_The data_.
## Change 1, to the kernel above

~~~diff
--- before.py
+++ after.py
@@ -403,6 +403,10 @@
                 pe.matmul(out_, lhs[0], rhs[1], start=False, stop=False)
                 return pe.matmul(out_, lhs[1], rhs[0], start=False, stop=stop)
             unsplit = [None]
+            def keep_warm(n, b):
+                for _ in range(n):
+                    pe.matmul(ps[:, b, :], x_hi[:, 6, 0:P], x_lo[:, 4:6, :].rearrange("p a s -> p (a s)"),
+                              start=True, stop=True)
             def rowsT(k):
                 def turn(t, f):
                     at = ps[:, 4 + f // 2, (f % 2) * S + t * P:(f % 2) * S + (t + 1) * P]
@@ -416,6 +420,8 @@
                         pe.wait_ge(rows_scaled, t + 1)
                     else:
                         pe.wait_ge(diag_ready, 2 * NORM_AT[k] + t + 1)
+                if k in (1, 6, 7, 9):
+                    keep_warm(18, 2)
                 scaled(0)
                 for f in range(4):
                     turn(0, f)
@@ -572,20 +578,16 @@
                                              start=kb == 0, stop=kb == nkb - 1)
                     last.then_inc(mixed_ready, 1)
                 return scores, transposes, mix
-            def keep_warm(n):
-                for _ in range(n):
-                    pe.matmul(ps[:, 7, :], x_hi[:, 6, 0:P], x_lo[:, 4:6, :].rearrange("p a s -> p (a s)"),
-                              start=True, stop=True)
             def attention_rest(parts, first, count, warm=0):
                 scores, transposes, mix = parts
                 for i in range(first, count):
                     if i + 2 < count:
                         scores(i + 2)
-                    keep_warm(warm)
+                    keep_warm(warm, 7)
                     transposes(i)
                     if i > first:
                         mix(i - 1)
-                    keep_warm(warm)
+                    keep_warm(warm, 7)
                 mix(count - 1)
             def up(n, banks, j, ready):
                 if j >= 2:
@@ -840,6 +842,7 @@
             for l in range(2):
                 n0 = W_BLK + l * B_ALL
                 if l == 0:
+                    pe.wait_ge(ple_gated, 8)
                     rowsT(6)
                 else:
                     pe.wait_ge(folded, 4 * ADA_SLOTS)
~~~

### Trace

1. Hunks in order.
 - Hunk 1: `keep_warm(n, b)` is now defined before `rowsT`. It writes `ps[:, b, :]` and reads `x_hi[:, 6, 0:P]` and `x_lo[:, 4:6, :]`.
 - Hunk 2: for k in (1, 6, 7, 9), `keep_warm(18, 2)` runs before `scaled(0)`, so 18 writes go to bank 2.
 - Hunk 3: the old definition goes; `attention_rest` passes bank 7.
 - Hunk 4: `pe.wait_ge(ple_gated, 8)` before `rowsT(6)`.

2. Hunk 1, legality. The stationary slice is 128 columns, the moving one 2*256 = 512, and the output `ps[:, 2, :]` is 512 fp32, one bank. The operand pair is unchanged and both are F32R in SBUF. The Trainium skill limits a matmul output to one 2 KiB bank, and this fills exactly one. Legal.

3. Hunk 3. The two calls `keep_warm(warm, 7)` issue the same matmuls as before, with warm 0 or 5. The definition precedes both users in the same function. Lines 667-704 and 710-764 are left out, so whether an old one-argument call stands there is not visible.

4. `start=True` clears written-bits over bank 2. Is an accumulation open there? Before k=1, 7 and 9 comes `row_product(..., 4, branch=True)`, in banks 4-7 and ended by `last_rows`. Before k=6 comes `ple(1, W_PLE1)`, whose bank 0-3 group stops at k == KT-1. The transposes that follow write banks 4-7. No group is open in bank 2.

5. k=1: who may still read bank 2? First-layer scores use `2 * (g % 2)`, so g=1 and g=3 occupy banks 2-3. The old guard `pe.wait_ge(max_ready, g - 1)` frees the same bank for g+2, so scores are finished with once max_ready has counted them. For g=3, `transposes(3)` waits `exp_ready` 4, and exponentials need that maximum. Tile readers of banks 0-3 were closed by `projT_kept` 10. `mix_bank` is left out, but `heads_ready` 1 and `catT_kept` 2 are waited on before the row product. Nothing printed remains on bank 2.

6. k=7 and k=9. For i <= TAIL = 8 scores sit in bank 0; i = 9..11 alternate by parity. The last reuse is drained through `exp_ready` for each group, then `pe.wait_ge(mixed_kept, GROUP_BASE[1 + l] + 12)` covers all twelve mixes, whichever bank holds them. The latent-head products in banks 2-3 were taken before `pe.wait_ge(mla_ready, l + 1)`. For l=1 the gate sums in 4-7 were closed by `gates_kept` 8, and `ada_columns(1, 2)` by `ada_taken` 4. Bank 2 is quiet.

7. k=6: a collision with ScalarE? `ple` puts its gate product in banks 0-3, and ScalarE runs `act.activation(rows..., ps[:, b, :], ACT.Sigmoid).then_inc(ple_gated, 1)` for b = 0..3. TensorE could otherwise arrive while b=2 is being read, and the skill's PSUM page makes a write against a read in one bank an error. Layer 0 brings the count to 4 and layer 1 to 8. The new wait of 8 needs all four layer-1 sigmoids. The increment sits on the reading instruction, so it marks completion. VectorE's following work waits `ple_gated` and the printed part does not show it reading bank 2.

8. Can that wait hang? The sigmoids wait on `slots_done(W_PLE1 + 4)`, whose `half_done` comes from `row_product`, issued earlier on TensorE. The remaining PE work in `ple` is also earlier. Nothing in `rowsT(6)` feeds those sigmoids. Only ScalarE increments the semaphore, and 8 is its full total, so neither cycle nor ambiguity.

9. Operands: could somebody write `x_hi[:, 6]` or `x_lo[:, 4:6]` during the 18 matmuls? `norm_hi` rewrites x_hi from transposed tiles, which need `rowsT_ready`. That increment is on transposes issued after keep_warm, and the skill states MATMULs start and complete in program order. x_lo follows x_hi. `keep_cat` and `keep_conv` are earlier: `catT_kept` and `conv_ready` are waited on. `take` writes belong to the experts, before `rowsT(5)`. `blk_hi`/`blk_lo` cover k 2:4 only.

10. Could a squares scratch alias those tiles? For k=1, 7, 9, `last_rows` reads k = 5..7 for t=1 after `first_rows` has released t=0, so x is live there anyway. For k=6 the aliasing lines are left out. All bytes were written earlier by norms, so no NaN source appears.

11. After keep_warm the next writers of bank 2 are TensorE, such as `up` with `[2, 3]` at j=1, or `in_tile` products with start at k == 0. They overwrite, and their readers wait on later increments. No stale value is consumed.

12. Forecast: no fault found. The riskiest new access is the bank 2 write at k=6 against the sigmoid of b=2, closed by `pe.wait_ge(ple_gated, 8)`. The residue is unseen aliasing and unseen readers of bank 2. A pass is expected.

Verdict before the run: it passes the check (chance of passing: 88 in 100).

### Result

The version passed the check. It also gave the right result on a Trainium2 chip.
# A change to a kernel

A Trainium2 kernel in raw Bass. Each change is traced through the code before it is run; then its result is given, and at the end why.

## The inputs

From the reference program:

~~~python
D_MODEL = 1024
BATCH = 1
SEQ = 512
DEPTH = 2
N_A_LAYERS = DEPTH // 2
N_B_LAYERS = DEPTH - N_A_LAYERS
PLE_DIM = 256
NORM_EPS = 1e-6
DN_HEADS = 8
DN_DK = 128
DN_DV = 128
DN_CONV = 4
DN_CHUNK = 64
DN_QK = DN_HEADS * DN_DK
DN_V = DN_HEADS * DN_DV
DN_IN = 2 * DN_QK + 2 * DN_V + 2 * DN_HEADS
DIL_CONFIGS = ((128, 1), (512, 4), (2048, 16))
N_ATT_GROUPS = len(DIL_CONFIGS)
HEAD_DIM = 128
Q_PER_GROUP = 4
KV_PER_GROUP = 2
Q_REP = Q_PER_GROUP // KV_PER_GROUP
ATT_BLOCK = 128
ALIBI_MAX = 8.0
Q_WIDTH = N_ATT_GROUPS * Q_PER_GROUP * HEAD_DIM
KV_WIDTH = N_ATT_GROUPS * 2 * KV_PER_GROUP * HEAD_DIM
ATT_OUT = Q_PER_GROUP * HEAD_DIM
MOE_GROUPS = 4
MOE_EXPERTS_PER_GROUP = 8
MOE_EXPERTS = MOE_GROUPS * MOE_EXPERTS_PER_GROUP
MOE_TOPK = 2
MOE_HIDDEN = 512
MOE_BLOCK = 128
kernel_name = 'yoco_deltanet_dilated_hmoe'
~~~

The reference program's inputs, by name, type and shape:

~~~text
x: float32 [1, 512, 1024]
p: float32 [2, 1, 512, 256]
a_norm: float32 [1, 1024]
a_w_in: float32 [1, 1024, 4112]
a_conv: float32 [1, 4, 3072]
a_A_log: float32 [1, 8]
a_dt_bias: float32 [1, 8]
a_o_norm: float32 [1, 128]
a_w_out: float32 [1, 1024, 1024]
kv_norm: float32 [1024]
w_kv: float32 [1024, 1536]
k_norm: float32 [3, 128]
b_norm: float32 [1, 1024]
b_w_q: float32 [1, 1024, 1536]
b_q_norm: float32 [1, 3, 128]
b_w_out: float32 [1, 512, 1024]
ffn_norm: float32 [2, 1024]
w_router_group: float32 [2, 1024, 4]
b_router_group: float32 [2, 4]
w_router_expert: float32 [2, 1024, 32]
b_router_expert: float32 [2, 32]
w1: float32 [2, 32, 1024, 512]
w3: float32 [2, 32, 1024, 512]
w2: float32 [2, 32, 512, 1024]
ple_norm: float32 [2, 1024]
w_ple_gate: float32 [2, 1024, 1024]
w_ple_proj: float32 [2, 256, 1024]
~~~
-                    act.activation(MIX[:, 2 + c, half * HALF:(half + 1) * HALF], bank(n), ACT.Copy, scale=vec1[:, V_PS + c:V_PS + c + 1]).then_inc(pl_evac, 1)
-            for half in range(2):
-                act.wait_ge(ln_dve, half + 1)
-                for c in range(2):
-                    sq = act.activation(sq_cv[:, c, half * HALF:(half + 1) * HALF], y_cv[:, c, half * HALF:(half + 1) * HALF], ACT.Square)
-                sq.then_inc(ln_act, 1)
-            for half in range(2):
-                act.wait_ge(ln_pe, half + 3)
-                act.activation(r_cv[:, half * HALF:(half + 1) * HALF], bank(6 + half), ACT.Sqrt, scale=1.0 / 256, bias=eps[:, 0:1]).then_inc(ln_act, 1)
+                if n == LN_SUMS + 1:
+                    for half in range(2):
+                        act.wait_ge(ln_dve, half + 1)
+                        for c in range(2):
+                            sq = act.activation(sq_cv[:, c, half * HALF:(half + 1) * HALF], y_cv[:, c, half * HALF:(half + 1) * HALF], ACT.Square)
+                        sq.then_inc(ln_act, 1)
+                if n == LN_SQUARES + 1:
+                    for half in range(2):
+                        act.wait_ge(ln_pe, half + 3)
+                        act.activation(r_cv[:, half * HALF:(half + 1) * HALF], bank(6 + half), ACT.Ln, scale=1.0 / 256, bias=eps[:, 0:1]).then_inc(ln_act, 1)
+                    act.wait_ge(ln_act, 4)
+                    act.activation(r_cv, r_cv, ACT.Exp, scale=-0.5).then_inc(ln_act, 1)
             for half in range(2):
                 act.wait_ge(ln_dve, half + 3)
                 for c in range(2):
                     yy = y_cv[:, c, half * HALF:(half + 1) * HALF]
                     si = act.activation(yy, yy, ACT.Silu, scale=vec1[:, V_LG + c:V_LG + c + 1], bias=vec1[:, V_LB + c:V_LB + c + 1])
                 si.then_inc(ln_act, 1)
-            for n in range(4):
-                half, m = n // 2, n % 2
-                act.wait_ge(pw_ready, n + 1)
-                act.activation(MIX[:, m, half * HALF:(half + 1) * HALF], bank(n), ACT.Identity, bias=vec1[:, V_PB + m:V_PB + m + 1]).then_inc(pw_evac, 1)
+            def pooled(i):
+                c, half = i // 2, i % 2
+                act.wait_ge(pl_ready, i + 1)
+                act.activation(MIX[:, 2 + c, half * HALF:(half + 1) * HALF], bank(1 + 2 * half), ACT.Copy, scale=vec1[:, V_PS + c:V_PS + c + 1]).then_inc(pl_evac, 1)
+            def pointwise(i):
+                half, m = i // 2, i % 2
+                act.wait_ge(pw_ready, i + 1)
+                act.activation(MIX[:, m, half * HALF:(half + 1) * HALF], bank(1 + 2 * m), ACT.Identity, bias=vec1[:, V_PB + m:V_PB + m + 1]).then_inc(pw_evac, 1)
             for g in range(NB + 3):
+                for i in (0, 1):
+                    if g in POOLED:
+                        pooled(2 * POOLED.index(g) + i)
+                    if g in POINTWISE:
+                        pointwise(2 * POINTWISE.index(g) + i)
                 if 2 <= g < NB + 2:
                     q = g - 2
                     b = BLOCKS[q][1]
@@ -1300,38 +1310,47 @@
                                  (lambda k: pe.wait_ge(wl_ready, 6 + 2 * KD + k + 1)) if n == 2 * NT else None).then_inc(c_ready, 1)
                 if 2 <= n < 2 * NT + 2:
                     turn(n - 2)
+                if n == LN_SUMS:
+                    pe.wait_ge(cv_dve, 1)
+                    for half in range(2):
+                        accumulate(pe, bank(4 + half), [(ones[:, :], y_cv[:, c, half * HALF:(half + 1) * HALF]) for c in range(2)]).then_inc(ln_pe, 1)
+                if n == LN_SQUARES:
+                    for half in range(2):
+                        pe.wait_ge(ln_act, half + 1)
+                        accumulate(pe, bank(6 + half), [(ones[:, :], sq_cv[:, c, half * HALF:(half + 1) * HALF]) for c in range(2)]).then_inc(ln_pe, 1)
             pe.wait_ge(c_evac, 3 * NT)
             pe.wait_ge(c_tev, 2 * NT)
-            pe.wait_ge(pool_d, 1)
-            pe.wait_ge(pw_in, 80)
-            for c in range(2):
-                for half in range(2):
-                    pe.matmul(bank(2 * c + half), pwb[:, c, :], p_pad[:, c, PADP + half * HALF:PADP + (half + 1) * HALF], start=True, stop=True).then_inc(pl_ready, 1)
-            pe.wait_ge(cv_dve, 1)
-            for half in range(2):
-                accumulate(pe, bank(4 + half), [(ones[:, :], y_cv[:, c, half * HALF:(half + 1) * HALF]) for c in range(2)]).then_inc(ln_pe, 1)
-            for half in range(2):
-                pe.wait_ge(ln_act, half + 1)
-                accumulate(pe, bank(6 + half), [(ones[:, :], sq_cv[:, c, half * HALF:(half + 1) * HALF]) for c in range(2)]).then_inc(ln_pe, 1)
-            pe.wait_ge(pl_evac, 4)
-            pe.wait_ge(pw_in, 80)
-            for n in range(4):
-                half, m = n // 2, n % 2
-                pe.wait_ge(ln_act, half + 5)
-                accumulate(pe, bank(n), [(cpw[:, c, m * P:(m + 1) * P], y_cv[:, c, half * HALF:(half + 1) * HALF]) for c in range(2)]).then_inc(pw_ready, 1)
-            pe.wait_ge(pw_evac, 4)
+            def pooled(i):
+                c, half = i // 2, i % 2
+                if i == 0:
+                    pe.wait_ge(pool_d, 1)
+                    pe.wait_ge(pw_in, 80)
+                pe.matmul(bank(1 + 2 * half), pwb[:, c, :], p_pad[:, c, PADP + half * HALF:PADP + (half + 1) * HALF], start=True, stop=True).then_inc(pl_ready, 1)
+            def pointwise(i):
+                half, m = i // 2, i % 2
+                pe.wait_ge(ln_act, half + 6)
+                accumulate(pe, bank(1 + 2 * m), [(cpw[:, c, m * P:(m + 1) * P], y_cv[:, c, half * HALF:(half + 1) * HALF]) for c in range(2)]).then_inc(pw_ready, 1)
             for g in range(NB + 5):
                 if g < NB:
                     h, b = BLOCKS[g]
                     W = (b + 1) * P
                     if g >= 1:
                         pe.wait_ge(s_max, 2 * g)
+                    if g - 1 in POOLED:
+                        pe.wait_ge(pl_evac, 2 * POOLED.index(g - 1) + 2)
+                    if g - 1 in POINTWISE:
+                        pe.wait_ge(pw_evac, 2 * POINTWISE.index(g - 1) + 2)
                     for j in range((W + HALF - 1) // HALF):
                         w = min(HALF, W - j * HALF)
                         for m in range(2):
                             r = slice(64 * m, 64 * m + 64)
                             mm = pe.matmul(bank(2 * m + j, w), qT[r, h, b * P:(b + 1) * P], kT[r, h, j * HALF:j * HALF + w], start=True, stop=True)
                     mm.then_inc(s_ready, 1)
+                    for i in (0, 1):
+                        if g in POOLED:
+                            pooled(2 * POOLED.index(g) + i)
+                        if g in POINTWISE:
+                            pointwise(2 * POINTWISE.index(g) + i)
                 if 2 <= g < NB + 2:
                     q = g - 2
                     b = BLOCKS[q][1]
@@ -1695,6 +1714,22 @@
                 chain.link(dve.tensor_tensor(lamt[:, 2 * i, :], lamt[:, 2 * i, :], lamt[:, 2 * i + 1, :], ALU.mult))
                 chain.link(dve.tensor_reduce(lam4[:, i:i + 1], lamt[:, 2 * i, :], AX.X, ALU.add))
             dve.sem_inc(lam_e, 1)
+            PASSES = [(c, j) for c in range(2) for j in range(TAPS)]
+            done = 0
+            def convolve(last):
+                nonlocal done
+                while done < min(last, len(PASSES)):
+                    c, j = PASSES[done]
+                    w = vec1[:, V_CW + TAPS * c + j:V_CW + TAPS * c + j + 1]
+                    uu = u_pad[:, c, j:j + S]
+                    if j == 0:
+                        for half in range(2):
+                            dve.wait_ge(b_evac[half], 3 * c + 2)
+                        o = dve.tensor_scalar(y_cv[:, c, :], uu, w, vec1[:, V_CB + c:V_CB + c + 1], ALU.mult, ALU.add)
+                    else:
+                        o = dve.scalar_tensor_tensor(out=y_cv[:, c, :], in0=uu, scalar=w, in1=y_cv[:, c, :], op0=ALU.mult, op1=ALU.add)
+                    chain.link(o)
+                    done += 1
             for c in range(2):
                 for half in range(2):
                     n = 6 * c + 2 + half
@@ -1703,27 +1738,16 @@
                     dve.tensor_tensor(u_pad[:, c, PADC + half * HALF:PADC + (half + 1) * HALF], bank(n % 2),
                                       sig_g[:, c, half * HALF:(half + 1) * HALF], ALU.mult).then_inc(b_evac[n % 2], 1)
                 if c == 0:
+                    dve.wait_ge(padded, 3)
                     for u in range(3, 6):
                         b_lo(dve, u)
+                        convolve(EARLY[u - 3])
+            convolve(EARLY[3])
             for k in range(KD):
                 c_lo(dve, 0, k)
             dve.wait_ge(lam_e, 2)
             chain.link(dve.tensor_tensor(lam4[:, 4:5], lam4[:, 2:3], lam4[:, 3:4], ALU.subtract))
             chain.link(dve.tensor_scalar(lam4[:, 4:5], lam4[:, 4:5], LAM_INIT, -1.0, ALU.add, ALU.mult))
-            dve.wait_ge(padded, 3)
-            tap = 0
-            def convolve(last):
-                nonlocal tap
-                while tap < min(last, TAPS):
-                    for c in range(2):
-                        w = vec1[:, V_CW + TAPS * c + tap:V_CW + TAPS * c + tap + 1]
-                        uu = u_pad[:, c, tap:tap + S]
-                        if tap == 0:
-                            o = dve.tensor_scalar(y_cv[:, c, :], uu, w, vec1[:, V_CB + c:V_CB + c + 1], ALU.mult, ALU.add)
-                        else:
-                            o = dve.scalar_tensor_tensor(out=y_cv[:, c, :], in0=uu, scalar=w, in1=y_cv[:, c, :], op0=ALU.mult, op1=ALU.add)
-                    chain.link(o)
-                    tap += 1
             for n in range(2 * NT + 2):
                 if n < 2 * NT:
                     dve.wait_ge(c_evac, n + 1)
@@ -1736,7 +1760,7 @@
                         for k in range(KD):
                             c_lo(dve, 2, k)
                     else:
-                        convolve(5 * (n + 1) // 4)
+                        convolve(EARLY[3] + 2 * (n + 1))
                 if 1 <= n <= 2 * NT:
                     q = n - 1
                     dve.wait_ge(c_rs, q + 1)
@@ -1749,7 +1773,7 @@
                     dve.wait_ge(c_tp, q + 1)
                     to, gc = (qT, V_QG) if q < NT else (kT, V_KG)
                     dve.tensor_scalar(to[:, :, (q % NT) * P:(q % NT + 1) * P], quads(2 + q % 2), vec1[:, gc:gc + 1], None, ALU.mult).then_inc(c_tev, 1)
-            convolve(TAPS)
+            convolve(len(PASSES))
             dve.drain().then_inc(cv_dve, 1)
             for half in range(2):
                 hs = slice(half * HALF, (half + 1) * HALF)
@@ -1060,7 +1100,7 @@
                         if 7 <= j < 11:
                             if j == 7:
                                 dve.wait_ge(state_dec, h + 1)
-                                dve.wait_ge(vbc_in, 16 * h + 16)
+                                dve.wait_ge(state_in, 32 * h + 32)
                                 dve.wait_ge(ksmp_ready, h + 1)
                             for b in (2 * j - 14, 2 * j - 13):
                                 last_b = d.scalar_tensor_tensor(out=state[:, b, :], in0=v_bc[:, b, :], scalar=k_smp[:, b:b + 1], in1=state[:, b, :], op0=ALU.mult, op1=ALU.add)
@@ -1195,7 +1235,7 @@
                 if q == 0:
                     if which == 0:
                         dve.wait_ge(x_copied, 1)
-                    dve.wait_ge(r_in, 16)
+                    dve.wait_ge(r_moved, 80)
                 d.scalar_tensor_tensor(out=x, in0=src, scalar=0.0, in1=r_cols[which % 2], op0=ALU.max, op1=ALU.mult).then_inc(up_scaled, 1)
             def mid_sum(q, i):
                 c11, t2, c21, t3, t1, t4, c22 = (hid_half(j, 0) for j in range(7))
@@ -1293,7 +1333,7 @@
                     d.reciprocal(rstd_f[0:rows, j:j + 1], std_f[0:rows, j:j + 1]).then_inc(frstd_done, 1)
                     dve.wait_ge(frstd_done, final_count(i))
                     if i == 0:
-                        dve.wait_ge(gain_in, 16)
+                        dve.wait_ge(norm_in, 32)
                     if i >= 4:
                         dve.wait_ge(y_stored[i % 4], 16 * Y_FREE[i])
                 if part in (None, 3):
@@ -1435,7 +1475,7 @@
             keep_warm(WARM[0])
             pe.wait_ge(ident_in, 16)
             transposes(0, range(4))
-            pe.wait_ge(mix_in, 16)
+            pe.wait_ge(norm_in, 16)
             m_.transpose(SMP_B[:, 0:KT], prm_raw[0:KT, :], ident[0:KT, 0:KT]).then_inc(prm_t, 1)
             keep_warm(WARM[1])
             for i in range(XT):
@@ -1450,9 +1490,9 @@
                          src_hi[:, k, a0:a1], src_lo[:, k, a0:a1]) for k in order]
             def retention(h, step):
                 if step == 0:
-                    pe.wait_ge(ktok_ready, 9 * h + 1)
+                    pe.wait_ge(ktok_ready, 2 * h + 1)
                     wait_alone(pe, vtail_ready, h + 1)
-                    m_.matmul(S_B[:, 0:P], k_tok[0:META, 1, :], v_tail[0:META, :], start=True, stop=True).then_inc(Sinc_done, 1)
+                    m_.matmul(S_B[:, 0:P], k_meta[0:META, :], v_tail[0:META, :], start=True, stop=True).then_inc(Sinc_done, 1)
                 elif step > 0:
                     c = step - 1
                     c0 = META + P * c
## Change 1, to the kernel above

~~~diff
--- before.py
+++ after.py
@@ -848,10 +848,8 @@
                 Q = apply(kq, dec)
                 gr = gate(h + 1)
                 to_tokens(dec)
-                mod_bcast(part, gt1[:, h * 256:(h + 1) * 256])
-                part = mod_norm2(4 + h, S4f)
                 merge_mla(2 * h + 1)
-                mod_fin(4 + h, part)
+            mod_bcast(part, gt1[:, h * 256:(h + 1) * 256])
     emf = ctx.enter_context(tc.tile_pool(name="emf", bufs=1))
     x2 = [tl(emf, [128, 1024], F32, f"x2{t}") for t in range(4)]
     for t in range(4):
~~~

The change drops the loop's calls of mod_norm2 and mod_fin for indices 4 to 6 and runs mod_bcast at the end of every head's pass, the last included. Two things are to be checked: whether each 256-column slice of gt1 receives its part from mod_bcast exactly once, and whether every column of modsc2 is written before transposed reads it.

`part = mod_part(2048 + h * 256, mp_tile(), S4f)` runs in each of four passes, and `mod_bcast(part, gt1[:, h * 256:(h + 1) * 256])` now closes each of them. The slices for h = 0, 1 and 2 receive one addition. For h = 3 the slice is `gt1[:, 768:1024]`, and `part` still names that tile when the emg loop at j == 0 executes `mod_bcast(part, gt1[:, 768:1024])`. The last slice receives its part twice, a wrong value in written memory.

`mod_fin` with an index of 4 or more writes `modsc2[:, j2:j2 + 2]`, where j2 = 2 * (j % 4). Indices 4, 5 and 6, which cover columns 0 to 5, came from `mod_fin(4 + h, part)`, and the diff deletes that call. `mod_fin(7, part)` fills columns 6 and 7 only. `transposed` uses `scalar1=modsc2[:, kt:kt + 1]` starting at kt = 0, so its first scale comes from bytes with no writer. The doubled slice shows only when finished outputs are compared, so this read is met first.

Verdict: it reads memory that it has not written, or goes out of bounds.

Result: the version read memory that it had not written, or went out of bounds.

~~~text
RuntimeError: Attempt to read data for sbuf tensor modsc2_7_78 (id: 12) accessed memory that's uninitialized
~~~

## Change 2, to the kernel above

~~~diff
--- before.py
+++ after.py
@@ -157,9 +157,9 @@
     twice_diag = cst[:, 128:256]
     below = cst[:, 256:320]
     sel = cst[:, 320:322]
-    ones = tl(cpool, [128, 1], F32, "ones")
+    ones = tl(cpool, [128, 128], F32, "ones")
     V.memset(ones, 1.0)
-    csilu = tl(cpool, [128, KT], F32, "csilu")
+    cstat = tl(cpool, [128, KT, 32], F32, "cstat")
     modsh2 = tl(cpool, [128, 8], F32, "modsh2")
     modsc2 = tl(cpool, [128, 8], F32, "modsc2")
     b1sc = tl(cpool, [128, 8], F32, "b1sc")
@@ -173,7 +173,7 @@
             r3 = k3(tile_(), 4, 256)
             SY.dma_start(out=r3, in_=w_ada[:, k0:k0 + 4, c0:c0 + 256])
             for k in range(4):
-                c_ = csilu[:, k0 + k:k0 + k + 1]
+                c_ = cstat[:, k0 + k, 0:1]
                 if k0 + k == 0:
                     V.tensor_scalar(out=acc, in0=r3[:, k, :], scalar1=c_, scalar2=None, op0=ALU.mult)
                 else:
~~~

_To do_. Starting at the line that contains "w = min(HALF, W" and stopping after the line that contains "-1695,6 +1714,22 @@", write out every line exactly as it appears above, and no other line.

_Output of the task_.
                         w = min(HALF, W - j * HALF)
                         for m in range(2):
                             r = slice(64 * m, 64 * m + 64)
                             mm = pe.matmul(bank(2 * m + j, w), qT[r, h, b * P:(b + 1) * P], kT[r, h, j * HALF:j * HALF + w], start=True, stop=True)
                     mm.then_inc(s_ready, 1)
+                    for i in (0, 1):
+                        if g in POOLED:
+                            pooled(2 * POOLED.index(g) + i)
+                        if g in POINTWISE:
+                            pointwise(2 * POINTWISE.index(g) + i)
                 if 2 <= g < NB + 2:
                     q = g - 2
                     b = BLOCKS[q][1]
@@ -1695,6 +1714,22 @@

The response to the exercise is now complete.